_Stored data entries_.

☆ ☆ ☆ ☆ ☆ ☆ ☆

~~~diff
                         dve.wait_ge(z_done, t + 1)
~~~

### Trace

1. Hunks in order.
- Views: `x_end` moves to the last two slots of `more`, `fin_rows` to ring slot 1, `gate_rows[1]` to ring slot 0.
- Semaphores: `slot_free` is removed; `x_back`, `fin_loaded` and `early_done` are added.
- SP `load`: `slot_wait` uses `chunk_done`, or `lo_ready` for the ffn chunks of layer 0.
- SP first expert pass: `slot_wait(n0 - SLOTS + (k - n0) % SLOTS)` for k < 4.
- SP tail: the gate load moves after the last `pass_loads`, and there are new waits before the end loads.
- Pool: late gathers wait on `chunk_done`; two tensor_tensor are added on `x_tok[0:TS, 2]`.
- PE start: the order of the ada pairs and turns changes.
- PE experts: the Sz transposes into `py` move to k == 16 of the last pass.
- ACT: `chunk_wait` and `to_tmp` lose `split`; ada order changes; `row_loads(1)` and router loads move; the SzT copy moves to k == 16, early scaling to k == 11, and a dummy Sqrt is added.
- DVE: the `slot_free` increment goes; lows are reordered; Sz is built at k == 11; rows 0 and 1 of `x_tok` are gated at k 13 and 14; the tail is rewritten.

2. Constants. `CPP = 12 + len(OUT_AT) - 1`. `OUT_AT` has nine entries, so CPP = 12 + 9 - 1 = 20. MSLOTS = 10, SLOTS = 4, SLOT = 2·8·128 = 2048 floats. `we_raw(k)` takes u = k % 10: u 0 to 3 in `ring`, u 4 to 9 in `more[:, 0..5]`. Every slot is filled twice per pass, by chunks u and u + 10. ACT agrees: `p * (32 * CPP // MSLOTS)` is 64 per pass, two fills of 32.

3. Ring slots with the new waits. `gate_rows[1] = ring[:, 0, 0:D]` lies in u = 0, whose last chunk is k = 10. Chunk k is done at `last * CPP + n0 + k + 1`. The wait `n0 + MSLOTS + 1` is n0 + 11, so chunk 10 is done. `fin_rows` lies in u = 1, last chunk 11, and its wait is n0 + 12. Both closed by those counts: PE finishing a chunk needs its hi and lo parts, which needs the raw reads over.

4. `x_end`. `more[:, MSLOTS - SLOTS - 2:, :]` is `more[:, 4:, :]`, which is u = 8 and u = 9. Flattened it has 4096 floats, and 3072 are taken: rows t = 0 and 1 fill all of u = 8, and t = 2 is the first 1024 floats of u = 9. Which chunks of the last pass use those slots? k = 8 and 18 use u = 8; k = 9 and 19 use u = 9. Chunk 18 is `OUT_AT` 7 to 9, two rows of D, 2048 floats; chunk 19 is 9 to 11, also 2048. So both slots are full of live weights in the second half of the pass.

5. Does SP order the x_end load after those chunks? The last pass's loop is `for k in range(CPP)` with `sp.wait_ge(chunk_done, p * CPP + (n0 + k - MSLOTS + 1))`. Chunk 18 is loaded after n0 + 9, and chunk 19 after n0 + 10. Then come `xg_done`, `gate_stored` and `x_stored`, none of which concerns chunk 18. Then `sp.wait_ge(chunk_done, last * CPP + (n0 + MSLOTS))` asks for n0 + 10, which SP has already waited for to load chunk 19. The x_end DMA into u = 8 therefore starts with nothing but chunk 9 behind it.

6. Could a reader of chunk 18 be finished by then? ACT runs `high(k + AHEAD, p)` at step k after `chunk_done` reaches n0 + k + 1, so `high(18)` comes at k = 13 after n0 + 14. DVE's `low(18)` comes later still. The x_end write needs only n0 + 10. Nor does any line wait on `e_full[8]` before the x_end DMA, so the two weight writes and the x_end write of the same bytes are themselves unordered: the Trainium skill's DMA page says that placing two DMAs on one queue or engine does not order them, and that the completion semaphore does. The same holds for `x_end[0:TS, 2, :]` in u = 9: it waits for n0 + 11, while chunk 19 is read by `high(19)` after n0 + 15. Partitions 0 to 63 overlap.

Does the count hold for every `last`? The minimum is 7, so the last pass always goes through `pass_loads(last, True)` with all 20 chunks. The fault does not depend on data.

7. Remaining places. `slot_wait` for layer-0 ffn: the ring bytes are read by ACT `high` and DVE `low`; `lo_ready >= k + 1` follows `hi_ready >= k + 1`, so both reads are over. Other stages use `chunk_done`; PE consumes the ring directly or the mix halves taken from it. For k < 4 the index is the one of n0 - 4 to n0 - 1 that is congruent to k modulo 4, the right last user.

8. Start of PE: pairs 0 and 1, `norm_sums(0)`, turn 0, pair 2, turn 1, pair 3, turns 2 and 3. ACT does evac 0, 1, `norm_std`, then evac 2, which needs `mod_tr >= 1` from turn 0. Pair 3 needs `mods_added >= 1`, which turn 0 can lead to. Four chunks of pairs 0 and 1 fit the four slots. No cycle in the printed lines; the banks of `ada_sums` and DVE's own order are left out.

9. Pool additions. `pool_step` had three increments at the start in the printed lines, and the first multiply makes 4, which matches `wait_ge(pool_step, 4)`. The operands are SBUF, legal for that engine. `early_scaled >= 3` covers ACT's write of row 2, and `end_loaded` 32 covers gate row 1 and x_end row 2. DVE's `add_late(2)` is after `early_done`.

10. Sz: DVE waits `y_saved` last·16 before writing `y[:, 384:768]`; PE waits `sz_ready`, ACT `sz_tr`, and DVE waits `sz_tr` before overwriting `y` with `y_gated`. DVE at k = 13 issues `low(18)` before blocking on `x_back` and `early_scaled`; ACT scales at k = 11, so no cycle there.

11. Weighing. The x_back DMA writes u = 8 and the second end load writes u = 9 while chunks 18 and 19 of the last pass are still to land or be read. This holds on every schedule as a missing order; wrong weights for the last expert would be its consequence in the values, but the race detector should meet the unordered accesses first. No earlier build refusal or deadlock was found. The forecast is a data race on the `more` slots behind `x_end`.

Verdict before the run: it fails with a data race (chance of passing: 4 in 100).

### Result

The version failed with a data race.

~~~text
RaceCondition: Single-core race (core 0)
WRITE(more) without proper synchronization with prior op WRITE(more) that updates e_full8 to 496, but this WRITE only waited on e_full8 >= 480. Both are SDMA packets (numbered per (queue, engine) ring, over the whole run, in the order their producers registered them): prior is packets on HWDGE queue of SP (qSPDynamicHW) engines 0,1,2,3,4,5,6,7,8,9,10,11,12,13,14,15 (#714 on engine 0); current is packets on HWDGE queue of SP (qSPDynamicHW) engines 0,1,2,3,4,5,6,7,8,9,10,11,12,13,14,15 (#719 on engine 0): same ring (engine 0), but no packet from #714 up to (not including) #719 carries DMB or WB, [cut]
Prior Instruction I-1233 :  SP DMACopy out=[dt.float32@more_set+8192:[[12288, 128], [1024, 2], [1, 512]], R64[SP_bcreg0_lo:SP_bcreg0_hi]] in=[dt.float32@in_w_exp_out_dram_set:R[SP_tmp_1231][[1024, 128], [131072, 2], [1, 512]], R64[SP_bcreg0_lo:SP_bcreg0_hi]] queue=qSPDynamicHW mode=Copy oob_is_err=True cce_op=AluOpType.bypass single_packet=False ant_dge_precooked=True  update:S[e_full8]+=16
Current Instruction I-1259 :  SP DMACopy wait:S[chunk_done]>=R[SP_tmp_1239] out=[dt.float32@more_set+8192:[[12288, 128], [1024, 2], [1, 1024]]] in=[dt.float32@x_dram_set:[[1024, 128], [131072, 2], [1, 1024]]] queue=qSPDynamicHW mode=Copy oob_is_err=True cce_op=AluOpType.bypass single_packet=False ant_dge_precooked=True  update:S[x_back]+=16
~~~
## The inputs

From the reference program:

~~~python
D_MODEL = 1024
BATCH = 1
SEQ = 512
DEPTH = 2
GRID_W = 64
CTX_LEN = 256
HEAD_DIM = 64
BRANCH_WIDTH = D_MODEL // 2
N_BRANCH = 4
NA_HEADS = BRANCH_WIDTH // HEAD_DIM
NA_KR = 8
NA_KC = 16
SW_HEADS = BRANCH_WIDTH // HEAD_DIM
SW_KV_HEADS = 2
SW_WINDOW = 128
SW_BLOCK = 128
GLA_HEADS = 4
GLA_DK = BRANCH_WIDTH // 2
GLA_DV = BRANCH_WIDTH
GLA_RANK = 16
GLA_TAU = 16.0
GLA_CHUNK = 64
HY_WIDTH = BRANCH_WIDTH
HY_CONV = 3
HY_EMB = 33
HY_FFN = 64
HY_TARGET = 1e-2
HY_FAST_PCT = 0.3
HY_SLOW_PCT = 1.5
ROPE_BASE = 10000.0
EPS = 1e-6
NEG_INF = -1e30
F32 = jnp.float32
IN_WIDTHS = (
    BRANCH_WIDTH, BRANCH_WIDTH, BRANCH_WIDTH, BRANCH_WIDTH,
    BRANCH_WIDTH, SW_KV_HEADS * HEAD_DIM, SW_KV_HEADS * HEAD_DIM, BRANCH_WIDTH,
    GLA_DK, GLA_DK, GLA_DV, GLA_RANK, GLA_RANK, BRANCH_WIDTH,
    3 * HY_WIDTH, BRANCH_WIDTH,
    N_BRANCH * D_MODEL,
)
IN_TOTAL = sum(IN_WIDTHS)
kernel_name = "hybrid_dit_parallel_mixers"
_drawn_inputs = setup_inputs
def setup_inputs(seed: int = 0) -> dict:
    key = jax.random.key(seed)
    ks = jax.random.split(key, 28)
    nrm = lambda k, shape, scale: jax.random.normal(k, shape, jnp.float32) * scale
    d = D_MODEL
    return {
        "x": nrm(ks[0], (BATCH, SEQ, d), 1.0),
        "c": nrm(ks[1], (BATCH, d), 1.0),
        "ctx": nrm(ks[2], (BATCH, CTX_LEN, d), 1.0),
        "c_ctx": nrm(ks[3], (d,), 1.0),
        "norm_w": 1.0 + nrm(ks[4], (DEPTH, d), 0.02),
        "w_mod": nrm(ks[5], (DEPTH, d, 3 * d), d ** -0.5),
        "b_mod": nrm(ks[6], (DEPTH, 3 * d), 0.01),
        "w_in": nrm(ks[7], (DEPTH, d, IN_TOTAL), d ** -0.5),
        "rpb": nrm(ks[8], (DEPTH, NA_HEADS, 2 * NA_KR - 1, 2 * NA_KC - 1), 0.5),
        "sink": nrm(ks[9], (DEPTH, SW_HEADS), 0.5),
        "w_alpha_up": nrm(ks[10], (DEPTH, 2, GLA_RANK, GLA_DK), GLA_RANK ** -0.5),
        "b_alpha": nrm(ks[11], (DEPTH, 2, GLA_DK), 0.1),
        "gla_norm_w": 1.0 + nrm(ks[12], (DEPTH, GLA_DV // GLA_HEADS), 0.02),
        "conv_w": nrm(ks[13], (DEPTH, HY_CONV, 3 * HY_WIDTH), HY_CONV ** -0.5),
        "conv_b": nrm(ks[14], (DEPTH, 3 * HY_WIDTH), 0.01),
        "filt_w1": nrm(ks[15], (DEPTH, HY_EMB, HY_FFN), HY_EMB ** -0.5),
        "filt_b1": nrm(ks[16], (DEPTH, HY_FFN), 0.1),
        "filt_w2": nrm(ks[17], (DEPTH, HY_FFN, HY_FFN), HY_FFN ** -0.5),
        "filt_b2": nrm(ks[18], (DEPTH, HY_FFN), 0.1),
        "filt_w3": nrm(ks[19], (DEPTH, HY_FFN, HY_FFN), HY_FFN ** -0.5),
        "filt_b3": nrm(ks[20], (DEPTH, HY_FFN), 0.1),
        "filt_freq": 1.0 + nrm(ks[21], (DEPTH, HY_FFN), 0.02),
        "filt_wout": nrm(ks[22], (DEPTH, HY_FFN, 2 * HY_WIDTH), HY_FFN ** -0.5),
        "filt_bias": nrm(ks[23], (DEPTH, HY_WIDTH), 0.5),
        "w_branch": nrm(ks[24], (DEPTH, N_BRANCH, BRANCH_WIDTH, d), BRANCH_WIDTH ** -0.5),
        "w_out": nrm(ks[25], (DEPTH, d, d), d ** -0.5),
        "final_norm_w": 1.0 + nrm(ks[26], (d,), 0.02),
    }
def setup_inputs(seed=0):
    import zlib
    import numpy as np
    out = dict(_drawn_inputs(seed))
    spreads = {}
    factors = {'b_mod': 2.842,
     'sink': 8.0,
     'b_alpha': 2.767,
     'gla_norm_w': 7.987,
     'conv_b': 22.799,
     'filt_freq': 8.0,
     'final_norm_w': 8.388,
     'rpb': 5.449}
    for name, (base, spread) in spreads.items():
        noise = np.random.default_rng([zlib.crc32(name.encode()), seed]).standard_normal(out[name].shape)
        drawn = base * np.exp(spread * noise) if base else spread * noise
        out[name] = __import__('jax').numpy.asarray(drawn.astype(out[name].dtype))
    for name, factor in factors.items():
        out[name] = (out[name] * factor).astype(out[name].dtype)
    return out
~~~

☆ ☆ ☆ ☆ ☆ ☆ ☆

_What this task involves_. Give again exactly, and only, the lines above starting at the one with "The version failed with a data race." and ending at the one with "RaceCondition: Single-core race (core 0)".

_Solved problem_.
The version failed with a data race.

~~~text
RaceCondition: Single-core race (core 0)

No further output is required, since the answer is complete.